> [EXERCISE INSTRUCTIONS]
Search the records for the string "mult", then copy each line that has it.

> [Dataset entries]
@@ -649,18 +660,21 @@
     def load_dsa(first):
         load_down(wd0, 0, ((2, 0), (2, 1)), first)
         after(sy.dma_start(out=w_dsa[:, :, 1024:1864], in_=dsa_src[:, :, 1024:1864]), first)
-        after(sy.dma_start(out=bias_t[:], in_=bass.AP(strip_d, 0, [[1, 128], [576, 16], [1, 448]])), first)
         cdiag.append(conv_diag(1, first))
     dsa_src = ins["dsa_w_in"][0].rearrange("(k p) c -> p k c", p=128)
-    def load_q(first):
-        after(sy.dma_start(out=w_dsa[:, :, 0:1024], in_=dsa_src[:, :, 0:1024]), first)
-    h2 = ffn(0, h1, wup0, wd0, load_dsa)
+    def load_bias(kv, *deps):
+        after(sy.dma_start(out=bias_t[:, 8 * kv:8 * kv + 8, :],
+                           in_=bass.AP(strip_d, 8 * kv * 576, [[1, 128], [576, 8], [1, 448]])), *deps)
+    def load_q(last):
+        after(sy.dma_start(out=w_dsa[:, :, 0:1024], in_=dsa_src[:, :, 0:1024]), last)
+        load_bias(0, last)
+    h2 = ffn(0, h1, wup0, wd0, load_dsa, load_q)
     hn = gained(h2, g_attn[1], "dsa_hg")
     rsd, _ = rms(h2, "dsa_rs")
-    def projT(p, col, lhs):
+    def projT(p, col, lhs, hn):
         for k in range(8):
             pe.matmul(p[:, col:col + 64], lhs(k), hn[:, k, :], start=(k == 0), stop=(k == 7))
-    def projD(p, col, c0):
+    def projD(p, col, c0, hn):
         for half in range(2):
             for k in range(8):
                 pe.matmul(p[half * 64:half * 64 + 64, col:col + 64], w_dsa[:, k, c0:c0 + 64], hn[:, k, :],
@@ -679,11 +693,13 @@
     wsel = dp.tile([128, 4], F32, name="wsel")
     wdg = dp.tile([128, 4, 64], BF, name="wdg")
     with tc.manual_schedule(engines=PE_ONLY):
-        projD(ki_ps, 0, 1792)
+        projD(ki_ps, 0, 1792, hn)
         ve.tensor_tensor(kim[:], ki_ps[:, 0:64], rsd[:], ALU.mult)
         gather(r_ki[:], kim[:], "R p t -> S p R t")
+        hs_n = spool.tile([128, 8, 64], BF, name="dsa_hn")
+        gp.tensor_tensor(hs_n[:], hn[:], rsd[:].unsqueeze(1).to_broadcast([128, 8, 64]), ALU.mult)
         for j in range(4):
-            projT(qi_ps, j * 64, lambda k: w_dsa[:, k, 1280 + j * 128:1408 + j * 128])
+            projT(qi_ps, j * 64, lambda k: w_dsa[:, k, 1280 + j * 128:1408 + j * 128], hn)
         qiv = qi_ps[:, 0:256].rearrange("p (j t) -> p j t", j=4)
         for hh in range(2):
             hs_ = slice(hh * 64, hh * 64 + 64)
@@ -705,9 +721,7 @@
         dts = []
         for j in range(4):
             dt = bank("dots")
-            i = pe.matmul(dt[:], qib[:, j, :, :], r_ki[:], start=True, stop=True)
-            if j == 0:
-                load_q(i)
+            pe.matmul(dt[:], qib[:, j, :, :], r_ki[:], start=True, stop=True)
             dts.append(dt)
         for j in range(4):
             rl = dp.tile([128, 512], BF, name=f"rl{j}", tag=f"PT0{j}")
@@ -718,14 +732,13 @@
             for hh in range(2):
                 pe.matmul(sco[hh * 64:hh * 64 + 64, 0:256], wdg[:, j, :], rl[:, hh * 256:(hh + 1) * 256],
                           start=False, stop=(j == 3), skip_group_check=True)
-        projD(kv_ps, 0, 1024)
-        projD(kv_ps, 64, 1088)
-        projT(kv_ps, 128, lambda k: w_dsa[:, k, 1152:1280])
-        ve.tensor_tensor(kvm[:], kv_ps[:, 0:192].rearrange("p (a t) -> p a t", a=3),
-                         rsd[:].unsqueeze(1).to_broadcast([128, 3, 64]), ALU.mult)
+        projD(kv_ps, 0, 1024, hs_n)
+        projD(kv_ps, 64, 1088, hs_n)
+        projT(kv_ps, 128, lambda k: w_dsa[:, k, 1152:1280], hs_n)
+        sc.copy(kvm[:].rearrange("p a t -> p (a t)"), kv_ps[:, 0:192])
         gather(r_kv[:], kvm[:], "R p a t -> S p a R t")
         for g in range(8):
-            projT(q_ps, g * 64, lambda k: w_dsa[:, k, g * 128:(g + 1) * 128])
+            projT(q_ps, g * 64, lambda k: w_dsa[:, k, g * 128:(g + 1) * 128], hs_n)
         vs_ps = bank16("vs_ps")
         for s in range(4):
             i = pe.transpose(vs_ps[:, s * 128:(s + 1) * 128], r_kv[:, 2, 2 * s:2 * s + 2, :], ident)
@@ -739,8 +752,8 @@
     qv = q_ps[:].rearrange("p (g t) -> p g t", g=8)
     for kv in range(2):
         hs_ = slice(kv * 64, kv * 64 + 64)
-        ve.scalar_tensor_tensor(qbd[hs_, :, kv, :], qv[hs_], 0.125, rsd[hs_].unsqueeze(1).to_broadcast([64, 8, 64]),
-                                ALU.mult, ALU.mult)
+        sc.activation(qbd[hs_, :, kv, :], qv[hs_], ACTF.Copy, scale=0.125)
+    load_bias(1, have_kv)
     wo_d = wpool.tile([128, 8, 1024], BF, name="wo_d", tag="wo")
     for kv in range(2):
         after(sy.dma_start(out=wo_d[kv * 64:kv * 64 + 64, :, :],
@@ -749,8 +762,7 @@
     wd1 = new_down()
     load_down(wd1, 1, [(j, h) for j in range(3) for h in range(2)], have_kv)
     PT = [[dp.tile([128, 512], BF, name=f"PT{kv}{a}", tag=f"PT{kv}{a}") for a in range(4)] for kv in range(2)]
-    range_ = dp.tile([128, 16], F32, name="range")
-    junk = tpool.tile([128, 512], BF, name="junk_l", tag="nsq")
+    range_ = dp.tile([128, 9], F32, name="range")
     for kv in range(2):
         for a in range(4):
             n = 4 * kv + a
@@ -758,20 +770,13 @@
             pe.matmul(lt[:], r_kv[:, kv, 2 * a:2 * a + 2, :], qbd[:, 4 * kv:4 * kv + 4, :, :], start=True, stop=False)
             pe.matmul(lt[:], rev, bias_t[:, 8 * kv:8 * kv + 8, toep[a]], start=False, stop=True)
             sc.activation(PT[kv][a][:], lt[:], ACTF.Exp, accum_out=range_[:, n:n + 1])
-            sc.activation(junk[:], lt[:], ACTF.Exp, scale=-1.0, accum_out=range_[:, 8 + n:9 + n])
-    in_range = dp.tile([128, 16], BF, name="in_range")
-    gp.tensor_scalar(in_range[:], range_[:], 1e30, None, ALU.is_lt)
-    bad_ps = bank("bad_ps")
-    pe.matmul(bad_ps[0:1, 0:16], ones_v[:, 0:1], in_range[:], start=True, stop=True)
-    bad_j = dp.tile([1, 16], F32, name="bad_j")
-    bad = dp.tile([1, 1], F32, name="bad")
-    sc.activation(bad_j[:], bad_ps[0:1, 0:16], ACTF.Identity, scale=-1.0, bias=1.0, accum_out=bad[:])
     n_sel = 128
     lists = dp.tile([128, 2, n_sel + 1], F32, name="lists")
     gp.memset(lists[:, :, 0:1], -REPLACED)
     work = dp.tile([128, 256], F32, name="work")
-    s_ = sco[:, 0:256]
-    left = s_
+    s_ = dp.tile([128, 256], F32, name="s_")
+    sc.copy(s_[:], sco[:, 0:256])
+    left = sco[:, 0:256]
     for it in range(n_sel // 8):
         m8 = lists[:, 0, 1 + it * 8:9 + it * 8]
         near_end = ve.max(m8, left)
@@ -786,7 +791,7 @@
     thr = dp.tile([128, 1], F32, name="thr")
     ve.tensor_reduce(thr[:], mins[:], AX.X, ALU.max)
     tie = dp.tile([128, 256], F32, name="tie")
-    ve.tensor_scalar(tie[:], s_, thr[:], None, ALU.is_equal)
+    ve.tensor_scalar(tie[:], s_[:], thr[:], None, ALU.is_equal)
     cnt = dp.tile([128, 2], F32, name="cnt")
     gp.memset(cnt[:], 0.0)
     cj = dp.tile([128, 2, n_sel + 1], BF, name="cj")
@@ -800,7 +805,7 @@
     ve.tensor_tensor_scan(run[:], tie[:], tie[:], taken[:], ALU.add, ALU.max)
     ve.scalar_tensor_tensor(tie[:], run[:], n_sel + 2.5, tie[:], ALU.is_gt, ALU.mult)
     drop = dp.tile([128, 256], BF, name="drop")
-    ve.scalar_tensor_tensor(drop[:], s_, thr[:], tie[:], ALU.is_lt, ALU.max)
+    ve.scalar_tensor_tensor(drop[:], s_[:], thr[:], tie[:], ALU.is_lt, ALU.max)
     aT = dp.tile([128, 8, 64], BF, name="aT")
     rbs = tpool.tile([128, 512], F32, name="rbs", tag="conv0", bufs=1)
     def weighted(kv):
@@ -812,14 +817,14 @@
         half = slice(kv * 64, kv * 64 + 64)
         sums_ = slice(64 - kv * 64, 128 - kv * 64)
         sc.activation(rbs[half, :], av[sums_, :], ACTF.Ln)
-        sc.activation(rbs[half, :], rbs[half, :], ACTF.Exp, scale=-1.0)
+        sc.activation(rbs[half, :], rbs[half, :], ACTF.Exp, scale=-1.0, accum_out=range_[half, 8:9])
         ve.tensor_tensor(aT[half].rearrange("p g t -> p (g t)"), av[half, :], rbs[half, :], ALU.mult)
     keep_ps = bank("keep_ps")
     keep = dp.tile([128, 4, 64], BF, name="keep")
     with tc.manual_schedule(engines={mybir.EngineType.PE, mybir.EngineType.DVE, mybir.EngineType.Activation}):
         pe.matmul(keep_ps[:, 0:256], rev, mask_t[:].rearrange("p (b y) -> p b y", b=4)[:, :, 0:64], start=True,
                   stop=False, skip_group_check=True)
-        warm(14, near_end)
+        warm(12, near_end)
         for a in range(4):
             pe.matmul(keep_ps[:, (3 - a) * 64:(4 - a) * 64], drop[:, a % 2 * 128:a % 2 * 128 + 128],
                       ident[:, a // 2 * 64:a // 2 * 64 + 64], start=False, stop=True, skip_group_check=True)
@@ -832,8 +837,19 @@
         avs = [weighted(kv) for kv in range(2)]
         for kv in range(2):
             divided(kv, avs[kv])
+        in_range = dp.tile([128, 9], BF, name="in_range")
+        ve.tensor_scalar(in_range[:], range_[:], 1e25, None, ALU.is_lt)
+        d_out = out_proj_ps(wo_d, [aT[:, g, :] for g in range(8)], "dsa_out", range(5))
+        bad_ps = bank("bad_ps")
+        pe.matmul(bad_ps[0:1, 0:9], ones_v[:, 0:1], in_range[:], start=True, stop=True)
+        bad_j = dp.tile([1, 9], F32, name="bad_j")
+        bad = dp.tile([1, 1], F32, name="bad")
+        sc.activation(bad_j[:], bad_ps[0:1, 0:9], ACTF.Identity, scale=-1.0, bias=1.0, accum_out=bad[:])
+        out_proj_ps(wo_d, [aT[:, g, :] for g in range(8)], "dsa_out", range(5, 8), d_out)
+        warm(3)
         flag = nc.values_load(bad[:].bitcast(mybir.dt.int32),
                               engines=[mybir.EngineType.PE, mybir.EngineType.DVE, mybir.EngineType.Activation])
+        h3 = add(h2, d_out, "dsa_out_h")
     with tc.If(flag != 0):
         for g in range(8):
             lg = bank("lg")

> [RESPONSE TO THIS TASK]
         ve.tensor_tensor(kim[:], ki_ps[:, 0:64], rsd[:], ALU.mult)
+        gp.tensor_tensor(hs_n[:], hn[:], rsd[:].unsqueeze(1).to_broadcast([128, 8, 64]), ALU.mult)
-                         rsd[:].unsqueeze(1).to_broadcast([128, 3, 64]), ALU.mult)
-                                ALU.mult, ALU.mult)
     ve.scalar_tensor_tensor(tie[:], run[:], n_sel + 2.5, tie[:], ALU.is_gt, ALU.mult)
         ve.tensor_tensor(aT[half].rearrange("p g t -> p (g t)"), av[half, :], rbs[half, :], ALU.mult)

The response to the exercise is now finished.